* _Data under study_:
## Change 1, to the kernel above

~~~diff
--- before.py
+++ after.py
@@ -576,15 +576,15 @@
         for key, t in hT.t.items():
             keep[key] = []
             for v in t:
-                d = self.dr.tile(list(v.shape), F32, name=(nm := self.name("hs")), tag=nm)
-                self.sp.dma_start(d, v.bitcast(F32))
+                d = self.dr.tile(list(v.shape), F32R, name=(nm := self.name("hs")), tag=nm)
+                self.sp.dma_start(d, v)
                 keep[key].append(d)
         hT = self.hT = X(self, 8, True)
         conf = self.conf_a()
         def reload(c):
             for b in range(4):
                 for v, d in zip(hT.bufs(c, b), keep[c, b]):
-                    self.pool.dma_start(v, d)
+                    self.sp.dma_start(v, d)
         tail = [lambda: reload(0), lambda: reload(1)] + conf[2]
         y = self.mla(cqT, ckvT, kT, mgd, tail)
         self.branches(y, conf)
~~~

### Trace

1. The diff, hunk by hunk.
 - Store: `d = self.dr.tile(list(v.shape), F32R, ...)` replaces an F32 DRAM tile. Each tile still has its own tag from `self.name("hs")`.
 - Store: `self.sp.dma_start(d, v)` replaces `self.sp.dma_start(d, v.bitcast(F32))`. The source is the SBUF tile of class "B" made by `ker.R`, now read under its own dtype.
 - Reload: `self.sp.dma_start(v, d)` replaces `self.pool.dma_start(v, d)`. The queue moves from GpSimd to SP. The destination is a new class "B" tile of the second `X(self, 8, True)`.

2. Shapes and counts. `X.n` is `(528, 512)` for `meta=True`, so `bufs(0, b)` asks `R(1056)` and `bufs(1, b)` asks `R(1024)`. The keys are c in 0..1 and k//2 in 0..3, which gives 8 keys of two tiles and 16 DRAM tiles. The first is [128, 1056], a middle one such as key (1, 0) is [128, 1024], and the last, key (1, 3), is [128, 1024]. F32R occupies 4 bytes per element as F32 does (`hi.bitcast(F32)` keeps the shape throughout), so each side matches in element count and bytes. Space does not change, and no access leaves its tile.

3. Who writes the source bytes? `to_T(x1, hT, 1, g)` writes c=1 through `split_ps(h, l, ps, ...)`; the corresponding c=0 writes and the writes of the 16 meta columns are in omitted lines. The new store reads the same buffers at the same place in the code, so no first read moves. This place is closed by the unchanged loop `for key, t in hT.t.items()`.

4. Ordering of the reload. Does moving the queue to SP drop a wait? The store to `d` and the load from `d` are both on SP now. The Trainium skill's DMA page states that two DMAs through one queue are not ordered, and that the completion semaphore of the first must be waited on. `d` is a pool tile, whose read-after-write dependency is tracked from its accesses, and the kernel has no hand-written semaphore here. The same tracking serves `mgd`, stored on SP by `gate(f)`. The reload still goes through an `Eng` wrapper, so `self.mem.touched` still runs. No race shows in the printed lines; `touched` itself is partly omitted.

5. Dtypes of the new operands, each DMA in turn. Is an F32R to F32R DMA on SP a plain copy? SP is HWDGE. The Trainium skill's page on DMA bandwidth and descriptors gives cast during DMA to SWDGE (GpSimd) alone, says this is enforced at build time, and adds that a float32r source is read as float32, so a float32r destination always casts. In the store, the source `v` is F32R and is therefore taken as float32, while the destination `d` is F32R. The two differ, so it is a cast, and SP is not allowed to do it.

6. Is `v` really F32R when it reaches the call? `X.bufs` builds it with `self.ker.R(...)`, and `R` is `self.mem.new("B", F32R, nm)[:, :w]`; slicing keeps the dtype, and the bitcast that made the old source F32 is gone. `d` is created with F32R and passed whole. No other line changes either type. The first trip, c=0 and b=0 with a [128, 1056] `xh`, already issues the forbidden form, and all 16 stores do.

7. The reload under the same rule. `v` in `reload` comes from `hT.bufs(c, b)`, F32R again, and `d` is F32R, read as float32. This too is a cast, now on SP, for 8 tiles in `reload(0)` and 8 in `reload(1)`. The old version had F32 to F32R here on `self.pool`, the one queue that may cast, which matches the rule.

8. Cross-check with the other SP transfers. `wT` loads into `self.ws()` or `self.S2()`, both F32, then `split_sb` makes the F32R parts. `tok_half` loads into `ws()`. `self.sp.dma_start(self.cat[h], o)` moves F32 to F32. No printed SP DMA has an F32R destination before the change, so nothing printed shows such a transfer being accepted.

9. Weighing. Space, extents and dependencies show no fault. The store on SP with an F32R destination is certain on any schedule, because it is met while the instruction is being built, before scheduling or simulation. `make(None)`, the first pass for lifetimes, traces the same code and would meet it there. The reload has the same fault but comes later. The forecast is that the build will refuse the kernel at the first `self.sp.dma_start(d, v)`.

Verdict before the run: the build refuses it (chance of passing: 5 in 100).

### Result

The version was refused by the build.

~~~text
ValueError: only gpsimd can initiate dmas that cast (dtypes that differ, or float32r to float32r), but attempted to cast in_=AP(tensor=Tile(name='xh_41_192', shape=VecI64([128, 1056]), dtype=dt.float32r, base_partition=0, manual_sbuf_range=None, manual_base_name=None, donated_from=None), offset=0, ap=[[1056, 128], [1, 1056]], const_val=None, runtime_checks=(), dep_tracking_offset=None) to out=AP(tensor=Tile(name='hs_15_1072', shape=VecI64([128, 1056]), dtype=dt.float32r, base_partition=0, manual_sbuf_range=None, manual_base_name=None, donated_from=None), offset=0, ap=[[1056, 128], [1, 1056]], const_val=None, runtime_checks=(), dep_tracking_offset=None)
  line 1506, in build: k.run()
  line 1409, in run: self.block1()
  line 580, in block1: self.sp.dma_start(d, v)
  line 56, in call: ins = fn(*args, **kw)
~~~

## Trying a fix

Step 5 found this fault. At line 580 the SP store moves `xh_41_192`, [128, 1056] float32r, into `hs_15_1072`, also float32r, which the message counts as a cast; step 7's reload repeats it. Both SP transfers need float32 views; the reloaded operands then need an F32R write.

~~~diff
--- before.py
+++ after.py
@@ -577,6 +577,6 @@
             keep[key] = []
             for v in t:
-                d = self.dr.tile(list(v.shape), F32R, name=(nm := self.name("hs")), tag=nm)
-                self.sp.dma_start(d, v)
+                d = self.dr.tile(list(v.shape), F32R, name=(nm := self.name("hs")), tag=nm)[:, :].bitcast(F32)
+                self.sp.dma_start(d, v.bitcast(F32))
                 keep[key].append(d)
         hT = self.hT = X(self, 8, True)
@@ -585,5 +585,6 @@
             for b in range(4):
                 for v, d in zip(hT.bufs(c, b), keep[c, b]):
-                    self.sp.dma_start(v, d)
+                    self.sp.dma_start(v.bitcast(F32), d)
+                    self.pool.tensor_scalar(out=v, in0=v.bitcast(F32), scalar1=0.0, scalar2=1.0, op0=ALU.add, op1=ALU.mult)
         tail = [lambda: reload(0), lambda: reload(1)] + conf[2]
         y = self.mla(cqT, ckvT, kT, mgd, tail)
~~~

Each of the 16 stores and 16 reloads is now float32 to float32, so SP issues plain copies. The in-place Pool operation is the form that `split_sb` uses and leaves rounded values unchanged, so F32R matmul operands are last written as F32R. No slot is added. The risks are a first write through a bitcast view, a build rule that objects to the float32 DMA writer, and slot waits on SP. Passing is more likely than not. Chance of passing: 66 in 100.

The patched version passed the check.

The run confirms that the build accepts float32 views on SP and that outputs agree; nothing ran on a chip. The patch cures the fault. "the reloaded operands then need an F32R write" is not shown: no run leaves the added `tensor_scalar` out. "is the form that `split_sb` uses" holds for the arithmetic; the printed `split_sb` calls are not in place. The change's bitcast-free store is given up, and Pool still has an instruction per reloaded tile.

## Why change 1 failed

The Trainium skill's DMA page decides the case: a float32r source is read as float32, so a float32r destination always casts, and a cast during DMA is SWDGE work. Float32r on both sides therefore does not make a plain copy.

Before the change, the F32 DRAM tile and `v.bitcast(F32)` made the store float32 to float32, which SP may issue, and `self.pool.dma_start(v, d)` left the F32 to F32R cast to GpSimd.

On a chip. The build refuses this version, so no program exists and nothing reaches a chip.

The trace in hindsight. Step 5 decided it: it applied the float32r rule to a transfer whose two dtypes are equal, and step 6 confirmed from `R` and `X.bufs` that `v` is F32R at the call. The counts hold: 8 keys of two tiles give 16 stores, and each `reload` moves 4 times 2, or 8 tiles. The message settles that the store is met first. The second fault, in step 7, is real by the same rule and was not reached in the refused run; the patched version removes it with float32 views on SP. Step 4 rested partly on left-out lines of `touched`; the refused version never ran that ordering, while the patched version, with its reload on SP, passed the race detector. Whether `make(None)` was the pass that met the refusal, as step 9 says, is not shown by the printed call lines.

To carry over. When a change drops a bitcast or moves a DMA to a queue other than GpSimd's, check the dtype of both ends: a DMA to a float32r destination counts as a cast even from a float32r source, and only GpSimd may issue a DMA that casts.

==

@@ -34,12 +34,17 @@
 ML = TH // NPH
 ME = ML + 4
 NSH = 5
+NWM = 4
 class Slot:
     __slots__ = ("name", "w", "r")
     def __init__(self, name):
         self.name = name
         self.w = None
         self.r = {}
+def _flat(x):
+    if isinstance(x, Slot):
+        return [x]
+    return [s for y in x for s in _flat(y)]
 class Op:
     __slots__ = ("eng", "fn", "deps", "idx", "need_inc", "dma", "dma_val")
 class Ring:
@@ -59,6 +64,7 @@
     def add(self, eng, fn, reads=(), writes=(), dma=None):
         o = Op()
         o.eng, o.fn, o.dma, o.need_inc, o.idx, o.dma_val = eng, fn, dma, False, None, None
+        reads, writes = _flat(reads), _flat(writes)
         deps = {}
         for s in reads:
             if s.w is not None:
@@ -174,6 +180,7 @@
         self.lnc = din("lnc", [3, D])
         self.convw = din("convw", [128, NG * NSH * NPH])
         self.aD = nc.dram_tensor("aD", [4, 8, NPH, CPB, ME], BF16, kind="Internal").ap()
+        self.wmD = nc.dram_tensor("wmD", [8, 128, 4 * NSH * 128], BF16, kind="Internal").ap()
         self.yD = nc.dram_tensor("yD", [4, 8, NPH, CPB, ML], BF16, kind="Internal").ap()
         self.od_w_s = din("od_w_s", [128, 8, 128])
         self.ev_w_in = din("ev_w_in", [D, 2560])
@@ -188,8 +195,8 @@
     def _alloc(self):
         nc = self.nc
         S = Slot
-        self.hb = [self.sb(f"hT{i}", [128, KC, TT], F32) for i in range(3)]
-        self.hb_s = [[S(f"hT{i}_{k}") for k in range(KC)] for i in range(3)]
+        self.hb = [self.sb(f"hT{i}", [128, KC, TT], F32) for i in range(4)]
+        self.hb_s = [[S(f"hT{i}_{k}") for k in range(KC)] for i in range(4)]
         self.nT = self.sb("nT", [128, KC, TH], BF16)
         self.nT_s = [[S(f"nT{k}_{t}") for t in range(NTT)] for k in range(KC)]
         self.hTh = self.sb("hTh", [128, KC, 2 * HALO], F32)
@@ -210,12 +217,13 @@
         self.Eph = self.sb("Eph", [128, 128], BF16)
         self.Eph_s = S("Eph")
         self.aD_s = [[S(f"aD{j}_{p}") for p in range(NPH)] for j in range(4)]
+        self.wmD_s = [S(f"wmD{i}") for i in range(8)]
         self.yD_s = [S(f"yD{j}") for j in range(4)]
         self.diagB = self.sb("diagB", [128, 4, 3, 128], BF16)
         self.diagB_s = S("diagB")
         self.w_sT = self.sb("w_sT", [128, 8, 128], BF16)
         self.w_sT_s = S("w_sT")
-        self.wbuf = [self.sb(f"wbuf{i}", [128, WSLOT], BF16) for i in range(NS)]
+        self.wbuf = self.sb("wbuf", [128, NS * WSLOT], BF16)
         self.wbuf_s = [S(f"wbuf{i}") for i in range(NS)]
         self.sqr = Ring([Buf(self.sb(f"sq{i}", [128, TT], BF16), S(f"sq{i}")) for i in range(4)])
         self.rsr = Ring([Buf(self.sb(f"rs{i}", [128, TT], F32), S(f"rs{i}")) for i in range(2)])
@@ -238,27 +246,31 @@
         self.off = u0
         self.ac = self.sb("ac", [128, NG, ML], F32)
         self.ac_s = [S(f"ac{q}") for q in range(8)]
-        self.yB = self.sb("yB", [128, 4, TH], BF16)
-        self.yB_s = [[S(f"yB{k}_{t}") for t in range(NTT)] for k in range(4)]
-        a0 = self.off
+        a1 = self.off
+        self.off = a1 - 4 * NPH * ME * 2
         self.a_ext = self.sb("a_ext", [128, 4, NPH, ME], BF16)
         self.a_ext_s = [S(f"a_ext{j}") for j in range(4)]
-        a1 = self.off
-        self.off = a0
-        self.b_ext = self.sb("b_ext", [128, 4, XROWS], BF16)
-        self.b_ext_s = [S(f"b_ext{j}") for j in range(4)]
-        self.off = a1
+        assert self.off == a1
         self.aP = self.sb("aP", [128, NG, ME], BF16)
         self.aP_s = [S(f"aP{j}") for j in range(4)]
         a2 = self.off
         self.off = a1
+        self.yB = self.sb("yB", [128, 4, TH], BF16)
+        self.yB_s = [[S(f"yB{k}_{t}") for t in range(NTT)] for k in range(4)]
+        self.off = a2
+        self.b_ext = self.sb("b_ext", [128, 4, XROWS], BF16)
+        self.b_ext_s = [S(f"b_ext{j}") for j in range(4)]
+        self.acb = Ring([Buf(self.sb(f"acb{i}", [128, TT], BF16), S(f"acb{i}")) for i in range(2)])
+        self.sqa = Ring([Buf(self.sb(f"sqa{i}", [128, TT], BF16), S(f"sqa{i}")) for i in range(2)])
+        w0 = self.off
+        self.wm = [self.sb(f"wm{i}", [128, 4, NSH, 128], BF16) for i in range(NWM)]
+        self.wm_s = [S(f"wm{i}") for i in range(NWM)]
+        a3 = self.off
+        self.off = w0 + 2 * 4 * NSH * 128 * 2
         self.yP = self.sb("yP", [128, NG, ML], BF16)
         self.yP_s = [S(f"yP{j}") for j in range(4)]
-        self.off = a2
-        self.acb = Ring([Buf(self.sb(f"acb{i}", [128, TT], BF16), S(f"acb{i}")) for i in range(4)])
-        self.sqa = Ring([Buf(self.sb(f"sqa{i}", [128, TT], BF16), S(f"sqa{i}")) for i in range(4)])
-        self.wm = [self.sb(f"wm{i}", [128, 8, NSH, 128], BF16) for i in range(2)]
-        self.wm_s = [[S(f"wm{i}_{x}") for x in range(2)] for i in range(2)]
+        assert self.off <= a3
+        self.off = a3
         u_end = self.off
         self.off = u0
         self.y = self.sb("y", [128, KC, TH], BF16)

* _Instructions for the task_: Of the entries listed above, reproduce only the lines starting at the line containing "NPH, ME], BF16)" and ending at the line containing "self.off == a1". Include both, exactly as they stand.

* _Reply_:
         self.a_ext = self.sb("a_ext", [128, 4, NPH, ME], BF16)
         self.a_ext_s = [S(f"a_ext{j}") for j in range(4)]
-        a1 = self.off
-        self.off = a0
-        self.b_ext = self.sb("b_ext", [128, 4, XROWS], BF16)
-        self.b_ext_s = [S(f"b_ext{j}") for j in range(4)]
-        self.off = a1
+        assert self.off == a1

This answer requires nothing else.